Dataset items
────────────────
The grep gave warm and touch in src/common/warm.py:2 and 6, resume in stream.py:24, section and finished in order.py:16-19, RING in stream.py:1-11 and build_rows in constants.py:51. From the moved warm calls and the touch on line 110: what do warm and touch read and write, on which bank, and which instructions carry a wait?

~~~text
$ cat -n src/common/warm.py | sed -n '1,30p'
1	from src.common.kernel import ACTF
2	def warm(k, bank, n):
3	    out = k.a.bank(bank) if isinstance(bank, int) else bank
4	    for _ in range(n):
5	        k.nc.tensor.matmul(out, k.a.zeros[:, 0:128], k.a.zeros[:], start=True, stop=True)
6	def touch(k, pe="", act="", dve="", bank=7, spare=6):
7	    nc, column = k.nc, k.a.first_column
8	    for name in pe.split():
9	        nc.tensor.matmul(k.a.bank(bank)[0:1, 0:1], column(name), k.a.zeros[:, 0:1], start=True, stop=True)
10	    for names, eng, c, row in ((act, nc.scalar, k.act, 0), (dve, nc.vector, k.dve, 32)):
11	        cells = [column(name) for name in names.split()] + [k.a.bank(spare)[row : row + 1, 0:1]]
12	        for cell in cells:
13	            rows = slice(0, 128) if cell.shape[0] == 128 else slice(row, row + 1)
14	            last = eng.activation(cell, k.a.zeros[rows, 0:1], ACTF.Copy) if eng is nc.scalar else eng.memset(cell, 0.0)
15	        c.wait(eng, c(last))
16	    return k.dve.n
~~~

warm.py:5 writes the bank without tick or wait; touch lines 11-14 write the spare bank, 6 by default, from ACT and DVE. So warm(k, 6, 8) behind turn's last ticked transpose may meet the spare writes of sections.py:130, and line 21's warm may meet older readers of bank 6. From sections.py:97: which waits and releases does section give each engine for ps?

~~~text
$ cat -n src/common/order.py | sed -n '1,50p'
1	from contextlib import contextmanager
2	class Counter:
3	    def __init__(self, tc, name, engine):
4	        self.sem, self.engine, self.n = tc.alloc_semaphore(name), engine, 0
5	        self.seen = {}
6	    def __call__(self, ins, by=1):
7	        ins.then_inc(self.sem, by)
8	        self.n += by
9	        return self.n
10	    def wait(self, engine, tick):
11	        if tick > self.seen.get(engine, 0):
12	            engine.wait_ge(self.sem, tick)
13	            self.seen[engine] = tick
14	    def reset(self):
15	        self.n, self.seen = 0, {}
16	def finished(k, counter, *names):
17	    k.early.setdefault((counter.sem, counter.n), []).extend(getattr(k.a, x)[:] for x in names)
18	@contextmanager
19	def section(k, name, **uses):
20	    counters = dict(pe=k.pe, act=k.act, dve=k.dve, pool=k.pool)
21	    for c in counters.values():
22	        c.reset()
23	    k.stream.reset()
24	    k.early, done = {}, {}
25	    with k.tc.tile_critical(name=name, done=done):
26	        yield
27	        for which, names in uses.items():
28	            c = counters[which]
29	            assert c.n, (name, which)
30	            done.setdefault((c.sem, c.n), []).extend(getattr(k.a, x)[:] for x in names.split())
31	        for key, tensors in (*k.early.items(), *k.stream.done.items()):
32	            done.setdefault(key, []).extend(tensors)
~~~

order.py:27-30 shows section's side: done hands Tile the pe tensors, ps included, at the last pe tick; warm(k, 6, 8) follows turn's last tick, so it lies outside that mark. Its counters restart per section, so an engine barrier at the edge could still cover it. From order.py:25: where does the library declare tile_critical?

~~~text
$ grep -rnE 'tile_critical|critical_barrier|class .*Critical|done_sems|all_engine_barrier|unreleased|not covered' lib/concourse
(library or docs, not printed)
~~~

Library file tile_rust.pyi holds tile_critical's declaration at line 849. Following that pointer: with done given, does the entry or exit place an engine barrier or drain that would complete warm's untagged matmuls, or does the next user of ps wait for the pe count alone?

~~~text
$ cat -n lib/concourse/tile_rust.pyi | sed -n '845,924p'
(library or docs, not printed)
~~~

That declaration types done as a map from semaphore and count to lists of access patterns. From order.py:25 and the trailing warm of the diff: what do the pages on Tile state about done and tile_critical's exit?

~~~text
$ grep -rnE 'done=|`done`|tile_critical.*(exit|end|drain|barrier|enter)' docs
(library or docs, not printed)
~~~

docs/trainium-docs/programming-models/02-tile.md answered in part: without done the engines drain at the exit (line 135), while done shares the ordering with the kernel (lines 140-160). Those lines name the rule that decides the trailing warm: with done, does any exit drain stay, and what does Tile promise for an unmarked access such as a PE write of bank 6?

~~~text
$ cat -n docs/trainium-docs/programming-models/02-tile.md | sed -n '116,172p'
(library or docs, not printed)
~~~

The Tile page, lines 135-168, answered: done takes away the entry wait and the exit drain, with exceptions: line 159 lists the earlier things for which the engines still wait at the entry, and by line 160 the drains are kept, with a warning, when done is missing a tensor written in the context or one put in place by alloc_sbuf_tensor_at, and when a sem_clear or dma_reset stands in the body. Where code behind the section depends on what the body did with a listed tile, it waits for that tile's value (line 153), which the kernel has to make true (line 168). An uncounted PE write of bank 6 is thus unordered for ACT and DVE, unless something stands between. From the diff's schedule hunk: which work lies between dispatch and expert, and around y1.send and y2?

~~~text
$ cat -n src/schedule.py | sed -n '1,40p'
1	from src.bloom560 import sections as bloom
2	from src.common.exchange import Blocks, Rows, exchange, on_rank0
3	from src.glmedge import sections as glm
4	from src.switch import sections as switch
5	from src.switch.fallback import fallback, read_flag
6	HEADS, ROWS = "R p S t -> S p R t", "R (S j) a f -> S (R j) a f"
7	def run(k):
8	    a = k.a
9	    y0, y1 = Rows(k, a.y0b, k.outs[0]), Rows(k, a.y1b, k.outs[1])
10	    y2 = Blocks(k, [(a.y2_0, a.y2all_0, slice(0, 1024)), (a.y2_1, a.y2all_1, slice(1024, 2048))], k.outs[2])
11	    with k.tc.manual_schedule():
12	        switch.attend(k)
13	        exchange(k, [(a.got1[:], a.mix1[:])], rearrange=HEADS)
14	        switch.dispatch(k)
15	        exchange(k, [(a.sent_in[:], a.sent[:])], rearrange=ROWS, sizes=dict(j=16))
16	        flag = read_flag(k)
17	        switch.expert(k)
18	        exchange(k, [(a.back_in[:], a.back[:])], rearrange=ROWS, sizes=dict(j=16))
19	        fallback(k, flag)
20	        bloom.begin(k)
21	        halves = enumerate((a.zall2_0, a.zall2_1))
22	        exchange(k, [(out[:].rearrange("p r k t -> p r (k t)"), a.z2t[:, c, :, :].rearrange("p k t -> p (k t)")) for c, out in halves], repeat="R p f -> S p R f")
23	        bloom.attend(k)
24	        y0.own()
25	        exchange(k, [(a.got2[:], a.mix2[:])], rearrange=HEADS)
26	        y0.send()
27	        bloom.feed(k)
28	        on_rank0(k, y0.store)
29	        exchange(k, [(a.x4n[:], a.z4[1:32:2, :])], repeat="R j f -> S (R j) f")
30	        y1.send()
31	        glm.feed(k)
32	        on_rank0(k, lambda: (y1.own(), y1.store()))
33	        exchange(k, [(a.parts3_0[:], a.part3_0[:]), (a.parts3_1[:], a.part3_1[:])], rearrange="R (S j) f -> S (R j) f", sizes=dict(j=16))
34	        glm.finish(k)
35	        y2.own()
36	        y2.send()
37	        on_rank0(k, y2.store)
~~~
────────────────
- **Instructions for the task**: Repeat the data exactly. Leave nothing out.

- **Output of the task**:
The grep gave warm and touch in src/common/warm.py:2 and 6, resume in stream.py:24, section and finished in order.py:16-19, RING in stream.py:1-11 and build_rows in constants.py:51. From the moved warm calls and the touch on line 110: what do warm and touch read and write, on which bank, and which instructions carry a wait?

~~~text
$ cat -n src/common/warm.py | sed -n '1,30p'
1	from src.common.kernel import ACTF
2	def warm(k, bank, n):
3	    out = k.a.bank(bank) if isinstance(bank, int) else bank
4	    for _ in range(n):
5	        k.nc.tensor.matmul(out, k.a.zeros[:, 0:128], k.a.zeros[:], start=True, stop=True)
6	def touch(k, pe="", act="", dve="", bank=7, spare=6):
7	    nc, column = k.nc, k.a.first_column
8	    for name in pe.split():
9	        nc.tensor.matmul(k.a.bank(bank)[0:1, 0:1], column(name), k.a.zeros[:, 0:1], start=True, stop=True)
10	    for names, eng, c, row in ((act, nc.scalar, k.act, 0), (dve, nc.vector, k.dve, 32)):
11	        cells = [column(name) for name in names.split()] + [k.a.bank(spare)[row : row + 1, 0:1]]
12	        for cell in cells:
13	            rows = slice(0, 128) if cell.shape[0] == 128 else slice(row, row + 1)
14	            last = eng.activation(cell, k.a.zeros[rows, 0:1], ACTF.Copy) if eng is nc.scalar else eng.memset(cell, 0.0)
15	        c.wait(eng, c(last))
16	    return k.dve.n
~~~

warm.py:5 writes the bank without tick or wait; touch lines 11-14 write the spare bank, 6 by default, from ACT and DVE. So warm(k, 6, 8) behind turn's last ticked transpose may meet the spare writes of sections.py:130, and line 21's warm may meet older readers of bank 6. From sections.py:97: which waits and releases does section give each engine for ps?

~~~text
$ cat -n src/common/order.py | sed -n '1,50p'
1	from contextlib import contextmanager
2	class Counter:
3	    def __init__(self, tc, name, engine):
4	        self.sem, self.engine, self.n = tc.alloc_semaphore(name), engine, 0
5	        self.seen = {}
6	    def __call__(self, ins, by=1):
7	        ins.then_inc(self.sem, by)
8	        self.n += by
9	        return self.n
10	    def wait(self, engine, tick):
11	        if tick > self.seen.get(engine, 0):
12	            engine.wait_ge(self.sem, tick)
13	            self.seen[engine] = tick
14	    def reset(self):
15	        self.n, self.seen = 0, {}
16	def finished(k, counter, *names):
17	    k.early.setdefault((counter.sem, counter.n), []).extend(getattr(k.a, x)[:] for x in names)
18	@contextmanager
19	def section(k, name, **uses):
20	    counters = dict(pe=k.pe, act=k.act, dve=k.dve, pool=k.pool)
21	    for c in counters.values():
22	        c.reset()
23	    k.stream.reset()
24	    k.early, done = {}, {}
25	    with k.tc.tile_critical(name=name, done=done):
26	        yield
27	        for which, names in uses.items():
28	            c = counters[which]
29	            assert c.n, (name, which)
30	            done.setdefault((c.sem, c.n), []).extend(getattr(k.a, x)[:] for x in names.split())
31	        for key, tensors in (*k.early.items(), *k.stream.done.items()):
32	            done.setdefault(key, []).extend(tensors)
~~~

order.py:27-30 shows section's side: done hands Tile the pe tensors, ps included, at the last pe tick; warm(k, 6, 8) follows turn's last tick, so it lies outside that mark. Its counters restart per section, so an engine barrier at the edge could still cover it. From order.py:25: where does the library declare tile_critical?

~~~text
$ grep -rnE 'tile_critical|critical_barrier|class .*Critical|done_sems|all_engine_barrier|unreleased|not covered' lib/concourse
(library or docs, not printed)
~~~

Library file tile_rust.pyi holds tile_critical's declaration at line 849. Following that pointer: with done given, does the entry or exit place an engine barrier or drain that would complete warm's untagged matmuls, or does the next user of ps wait for the pe count alone?

~~~text
$ cat -n lib/concourse/tile_rust.pyi | sed -n '845,924p'
(library or docs, not printed)
~~~

That declaration types done as a map from semaphore and count to lists of access patterns. From order.py:25 and the trailing warm of the diff: what do the pages on Tile state about done and tile_critical's exit?

~~~text
$ grep -rnE 'done=|`done`|tile_critical.*(exit|end|drain|barrier|enter)' docs
(library or docs, not printed)
~~~

docs/trainium-docs/programming-models/02-tile.md answered in part: without done the engines drain at the exit (line 135), while done shares the ordering with the kernel (lines 140-160). Those lines name the rule that decides the trailing warm: with done, does any exit drain stay, and what does Tile promise for an unmarked access such as a PE write of bank 6?

~~~text
$ cat -n docs/trainium-docs/programming-models/02-tile.md | sed -n '116,172p'
(library or docs, not printed)
~~~

The Tile page, lines 135-168, answered: done takes away the entry wait and the exit drain, with exceptions: line 159 lists the earlier things for which the engines still wait at the entry, and by line 160 the drains are kept, with a warning, when done is missing a tensor written in the context or one put in place by alloc_sbuf_tensor_at, and when a sem_clear or dma_reset stands in the body. Where code behind the section depends on what the body did with a listed tile, it waits for that tile's value (line 153), which the kernel has to make true (line 168). An uncounted PE write of bank 6 is thus unordered for ACT and DVE, unless something stands between. From the diff's schedule hunk: which work lies between dispatch and expert, and around y1.send and y2?

~~~text
$ cat -n src/schedule.py | sed -n '1,40p'
1	from src.bloom560 import sections as bloom
2	from src.common.exchange import Blocks, Rows, exchange, on_rank0
3	from src.glmedge import sections as glm
4	from src.switch import sections as switch
5	from src.switch.fallback import fallback, read_flag
6	HEADS, ROWS = "R p S t -> S p R t", "R (S j) a f -> S (R j) a f"
7	def run(k):
8	    a = k.a
9	    y0, y1 = Rows(k, a.y0b, k.outs[0]), Rows(k, a.y1b, k.outs[1])
10	    y2 = Blocks(k, [(a.y2_0, a.y2all_0, slice(0, 1024)), (a.y2_1, a.y2all_1, slice(1024, 2048))], k.outs[2])
11	    with k.tc.manual_schedule():
12	        switch.attend(k)
13	        exchange(k, [(a.got1[:], a.mix1[:])], rearrange=HEADS)
14	        switch.dispatch(k)
15	        exchange(k, [(a.sent_in[:], a.sent[:])], rearrange=ROWS, sizes=dict(j=16))
16	        flag = read_flag(k)
17	        switch.expert(k)
18	        exchange(k, [(a.back_in[:], a.back[:])], rearrange=ROWS, sizes=dict(j=16))
19	        fallback(k, flag)
20	        bloom.begin(k)
21	        halves = enumerate((a.zall2_0, a.zall2_1))
22	        exchange(k, [(out[:].rearrange("p r k t -> p r (k t)"), a.z2t[:, c, :, :].rearrange("p k t -> p (k t)")) for c, out in halves], repeat="R p f -> S p R f")
23	        bloom.attend(k)
24	        y0.own()
25	        exchange(k, [(a.got2[:], a.mix2[:])], rearrange=HEADS)
26	        y0.send()
27	        bloom.feed(k)
28	        on_rank0(k, y0.store)
29	        exchange(k, [(a.x4n[:], a.z4[1:32:2, :])], repeat="R j f -> S (R j) f")
30	        y1.send()
31	        glm.feed(k)
32	        on_rank0(k, lambda: (y1.own(), y1.store()))
33	        exchange(k, [(a.parts3_0[:], a.part3_0[:]), (a.parts3_1[:], a.part3_1[:])], rearrange="R (S j) f -> S (R j) f", sizes=dict(j=16))
34	        glm.finish(k)
35	        y2.own()
36	        y2.send()
37	        on_rank0(k, y2.store)
~~~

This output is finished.